> _REQUIRED ACTION_
A single number is the whole answer: how many lines in this listing contain "message".

(DATA EXTRACT Opens)

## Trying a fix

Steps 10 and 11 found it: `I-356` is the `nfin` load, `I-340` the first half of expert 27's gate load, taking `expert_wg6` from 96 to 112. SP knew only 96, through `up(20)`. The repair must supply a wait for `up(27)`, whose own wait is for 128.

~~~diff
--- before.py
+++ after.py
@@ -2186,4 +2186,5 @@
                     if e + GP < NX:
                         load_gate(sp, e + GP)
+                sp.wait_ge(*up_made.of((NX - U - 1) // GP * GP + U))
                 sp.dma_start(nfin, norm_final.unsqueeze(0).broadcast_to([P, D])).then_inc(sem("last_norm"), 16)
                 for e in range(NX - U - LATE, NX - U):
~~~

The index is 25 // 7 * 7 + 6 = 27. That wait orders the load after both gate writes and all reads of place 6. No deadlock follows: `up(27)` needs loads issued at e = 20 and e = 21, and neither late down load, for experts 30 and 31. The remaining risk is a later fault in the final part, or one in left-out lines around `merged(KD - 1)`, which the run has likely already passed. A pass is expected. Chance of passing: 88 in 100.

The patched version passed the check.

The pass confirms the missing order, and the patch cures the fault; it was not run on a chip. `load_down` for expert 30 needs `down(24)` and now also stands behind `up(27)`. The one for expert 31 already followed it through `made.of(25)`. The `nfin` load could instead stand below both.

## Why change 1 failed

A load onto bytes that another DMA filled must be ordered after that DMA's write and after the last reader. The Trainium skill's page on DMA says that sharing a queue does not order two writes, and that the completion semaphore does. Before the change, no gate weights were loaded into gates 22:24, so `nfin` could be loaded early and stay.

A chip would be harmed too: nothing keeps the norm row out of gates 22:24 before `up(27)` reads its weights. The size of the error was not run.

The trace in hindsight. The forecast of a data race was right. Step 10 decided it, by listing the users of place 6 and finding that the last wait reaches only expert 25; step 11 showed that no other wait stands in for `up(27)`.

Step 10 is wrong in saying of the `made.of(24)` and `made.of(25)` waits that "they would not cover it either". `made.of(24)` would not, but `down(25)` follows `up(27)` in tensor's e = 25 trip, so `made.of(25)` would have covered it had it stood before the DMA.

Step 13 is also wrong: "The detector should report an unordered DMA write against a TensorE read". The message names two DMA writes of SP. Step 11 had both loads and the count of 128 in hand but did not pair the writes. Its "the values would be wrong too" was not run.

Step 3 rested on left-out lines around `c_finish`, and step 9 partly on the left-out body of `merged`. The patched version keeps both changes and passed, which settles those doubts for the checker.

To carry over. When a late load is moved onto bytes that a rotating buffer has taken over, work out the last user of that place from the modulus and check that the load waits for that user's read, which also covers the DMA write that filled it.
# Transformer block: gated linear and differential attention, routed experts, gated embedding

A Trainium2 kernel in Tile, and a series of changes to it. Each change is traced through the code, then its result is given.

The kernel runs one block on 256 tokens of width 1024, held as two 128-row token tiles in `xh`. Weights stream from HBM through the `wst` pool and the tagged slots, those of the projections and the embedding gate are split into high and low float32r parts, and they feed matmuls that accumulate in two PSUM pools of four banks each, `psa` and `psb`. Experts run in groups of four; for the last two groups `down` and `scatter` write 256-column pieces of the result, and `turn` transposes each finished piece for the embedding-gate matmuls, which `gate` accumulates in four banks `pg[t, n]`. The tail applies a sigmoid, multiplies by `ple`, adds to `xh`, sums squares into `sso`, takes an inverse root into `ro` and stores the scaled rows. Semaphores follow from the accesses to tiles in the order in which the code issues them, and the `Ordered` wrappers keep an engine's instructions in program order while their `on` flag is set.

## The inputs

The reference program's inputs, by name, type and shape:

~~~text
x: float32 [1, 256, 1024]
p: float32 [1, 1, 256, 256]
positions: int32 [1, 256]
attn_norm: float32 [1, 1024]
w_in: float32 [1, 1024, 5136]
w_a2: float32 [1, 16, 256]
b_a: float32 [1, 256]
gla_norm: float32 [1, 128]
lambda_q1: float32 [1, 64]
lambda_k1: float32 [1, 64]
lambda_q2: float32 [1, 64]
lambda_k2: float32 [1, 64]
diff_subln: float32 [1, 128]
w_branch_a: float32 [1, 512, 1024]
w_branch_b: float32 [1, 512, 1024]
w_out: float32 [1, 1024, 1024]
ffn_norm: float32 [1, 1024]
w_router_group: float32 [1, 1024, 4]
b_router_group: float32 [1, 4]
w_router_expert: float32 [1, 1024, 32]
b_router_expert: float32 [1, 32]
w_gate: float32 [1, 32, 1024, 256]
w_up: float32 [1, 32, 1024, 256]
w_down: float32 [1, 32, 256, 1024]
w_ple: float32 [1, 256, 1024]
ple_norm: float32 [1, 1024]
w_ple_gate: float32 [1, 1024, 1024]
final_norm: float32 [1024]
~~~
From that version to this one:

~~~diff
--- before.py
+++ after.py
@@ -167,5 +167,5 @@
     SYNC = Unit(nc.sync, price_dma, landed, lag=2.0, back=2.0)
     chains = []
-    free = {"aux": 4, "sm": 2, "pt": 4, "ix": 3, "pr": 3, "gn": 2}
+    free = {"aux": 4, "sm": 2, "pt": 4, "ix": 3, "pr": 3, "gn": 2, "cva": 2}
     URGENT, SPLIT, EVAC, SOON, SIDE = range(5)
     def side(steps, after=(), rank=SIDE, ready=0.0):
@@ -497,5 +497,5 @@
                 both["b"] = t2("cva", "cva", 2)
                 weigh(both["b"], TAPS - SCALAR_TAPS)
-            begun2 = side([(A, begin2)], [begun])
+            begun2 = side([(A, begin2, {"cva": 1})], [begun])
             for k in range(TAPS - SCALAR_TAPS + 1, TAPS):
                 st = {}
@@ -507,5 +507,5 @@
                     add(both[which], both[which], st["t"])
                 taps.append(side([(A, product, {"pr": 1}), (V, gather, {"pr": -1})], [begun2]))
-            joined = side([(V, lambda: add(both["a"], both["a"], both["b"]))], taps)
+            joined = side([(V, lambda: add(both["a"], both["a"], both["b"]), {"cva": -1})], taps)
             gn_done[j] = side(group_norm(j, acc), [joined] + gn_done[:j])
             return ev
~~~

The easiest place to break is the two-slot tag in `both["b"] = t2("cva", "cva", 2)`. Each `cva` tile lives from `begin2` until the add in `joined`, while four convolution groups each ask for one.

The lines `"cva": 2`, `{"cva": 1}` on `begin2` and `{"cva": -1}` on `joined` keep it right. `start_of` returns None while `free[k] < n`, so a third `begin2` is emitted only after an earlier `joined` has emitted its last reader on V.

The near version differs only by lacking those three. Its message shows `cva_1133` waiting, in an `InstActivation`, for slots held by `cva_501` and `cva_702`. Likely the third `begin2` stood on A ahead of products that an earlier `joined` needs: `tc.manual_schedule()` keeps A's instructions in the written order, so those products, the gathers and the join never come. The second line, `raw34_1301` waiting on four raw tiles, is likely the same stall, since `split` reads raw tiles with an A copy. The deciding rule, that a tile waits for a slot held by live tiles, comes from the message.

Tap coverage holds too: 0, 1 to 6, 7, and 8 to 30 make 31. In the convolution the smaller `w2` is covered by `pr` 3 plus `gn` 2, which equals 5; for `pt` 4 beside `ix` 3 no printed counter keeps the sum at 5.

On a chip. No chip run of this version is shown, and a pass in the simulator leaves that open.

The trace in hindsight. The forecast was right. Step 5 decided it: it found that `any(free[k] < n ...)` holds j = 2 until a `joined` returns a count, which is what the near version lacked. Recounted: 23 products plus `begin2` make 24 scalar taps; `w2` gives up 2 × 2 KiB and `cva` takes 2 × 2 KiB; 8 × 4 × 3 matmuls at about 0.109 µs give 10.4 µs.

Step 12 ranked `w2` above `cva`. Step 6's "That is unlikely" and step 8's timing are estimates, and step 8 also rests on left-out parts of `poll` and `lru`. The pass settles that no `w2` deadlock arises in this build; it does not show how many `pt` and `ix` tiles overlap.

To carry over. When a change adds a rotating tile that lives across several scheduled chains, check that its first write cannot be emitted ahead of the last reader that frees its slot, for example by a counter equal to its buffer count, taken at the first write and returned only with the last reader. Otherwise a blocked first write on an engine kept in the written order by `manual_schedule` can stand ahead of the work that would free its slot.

(DATA EXTRACT Closes)

> _RESPONSE BELOW_
2